[TASK DATA]
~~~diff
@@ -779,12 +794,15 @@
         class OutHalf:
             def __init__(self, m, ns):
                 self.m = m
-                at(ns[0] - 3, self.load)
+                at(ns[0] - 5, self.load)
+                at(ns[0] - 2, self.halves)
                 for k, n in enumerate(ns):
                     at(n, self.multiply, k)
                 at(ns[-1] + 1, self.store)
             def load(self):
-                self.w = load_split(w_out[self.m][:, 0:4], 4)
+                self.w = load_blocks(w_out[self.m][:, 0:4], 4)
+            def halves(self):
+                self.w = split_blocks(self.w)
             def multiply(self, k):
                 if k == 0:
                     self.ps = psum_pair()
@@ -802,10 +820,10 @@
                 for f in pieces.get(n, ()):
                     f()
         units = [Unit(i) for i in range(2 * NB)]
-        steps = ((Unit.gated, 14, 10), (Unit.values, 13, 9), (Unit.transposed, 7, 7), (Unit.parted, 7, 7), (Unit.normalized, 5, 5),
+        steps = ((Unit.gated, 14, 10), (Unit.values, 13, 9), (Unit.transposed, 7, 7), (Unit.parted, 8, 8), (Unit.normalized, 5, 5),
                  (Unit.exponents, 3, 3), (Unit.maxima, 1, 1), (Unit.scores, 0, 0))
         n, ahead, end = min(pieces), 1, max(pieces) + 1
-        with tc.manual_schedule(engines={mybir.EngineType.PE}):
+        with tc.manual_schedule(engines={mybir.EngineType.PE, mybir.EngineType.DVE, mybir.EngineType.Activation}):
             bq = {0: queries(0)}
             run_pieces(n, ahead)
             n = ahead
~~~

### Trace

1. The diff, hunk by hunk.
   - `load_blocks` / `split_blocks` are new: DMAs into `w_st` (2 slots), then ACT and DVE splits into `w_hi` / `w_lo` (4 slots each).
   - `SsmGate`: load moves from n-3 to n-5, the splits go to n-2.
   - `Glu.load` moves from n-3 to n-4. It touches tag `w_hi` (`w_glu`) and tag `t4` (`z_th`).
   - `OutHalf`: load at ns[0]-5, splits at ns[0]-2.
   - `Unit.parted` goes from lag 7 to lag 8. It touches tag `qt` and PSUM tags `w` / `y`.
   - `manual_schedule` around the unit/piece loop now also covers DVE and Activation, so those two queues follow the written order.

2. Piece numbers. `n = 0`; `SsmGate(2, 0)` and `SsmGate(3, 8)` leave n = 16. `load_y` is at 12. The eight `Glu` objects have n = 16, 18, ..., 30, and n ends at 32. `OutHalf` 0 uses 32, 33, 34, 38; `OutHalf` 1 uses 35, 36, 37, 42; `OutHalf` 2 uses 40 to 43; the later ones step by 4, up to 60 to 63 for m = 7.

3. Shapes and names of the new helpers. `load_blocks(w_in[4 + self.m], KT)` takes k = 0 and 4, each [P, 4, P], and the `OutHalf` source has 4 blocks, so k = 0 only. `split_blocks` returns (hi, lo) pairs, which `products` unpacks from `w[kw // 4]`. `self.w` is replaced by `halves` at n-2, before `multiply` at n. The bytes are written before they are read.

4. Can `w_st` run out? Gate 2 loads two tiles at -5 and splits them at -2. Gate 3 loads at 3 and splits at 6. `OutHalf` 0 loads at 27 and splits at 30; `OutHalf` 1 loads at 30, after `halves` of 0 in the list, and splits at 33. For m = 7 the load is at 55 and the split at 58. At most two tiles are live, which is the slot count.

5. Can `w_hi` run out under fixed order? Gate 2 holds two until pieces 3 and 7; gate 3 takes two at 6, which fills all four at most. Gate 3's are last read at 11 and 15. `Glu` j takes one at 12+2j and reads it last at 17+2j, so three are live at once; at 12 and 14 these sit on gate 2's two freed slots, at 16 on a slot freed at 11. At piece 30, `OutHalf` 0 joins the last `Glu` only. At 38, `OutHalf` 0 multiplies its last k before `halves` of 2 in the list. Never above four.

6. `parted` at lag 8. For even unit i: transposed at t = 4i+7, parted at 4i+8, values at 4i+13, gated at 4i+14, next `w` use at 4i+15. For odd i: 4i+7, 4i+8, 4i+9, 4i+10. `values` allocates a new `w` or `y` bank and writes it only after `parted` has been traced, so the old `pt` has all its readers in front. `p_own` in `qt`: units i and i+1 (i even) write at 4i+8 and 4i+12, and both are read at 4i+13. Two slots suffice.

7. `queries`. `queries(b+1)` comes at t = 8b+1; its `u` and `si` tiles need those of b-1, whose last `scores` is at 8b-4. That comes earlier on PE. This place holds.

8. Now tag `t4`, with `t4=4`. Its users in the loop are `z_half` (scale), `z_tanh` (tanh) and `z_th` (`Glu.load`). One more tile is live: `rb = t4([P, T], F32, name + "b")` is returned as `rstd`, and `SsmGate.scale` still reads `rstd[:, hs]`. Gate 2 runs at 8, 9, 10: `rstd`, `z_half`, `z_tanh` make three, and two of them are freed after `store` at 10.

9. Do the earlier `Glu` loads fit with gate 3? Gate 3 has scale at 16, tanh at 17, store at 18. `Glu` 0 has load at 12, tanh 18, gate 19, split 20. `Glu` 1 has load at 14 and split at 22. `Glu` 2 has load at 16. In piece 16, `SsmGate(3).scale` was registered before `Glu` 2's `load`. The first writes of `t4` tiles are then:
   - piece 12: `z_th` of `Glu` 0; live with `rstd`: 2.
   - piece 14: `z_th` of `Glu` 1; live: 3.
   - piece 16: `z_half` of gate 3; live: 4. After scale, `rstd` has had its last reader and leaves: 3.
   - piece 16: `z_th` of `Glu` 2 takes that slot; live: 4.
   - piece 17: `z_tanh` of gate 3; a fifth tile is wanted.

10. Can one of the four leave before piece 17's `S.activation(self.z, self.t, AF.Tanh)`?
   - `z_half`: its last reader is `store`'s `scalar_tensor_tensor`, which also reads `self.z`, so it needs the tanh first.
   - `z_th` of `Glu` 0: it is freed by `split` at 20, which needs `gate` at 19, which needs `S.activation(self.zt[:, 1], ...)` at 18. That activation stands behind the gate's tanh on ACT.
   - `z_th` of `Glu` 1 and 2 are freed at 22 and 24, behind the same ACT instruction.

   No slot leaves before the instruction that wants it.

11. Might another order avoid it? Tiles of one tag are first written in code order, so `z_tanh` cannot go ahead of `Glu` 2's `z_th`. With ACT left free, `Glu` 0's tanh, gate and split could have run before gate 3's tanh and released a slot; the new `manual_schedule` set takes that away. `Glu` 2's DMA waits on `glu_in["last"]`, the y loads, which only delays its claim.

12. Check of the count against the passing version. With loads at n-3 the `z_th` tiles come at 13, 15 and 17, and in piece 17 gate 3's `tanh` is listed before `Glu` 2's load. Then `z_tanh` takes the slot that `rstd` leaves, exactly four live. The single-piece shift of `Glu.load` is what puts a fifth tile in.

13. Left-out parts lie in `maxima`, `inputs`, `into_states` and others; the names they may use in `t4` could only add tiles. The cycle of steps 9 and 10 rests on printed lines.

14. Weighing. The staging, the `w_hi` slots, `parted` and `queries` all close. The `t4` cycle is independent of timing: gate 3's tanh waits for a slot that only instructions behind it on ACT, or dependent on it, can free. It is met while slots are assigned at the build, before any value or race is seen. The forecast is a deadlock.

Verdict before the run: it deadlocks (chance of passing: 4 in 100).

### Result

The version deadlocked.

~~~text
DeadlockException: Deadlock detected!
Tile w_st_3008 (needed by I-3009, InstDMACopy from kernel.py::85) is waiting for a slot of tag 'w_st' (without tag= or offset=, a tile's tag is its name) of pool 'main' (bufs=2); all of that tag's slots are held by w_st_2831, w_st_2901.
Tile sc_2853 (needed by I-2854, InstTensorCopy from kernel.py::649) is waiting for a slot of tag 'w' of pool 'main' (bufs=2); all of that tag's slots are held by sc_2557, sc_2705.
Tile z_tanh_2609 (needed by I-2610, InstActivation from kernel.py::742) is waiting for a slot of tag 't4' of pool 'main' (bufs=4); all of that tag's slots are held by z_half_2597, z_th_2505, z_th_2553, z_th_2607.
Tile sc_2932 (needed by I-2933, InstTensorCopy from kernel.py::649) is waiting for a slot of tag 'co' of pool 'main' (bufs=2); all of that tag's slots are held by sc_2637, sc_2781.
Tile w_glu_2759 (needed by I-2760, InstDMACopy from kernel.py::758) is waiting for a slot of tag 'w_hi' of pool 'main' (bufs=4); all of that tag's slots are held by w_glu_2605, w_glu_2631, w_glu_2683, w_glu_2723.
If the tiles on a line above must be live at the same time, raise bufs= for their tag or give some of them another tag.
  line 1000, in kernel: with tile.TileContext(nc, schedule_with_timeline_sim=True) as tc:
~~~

[TASK DESCRIPTION] For the listing above, state how many lines contain the word "pool", with no other words.

[ANSWER AREA] 5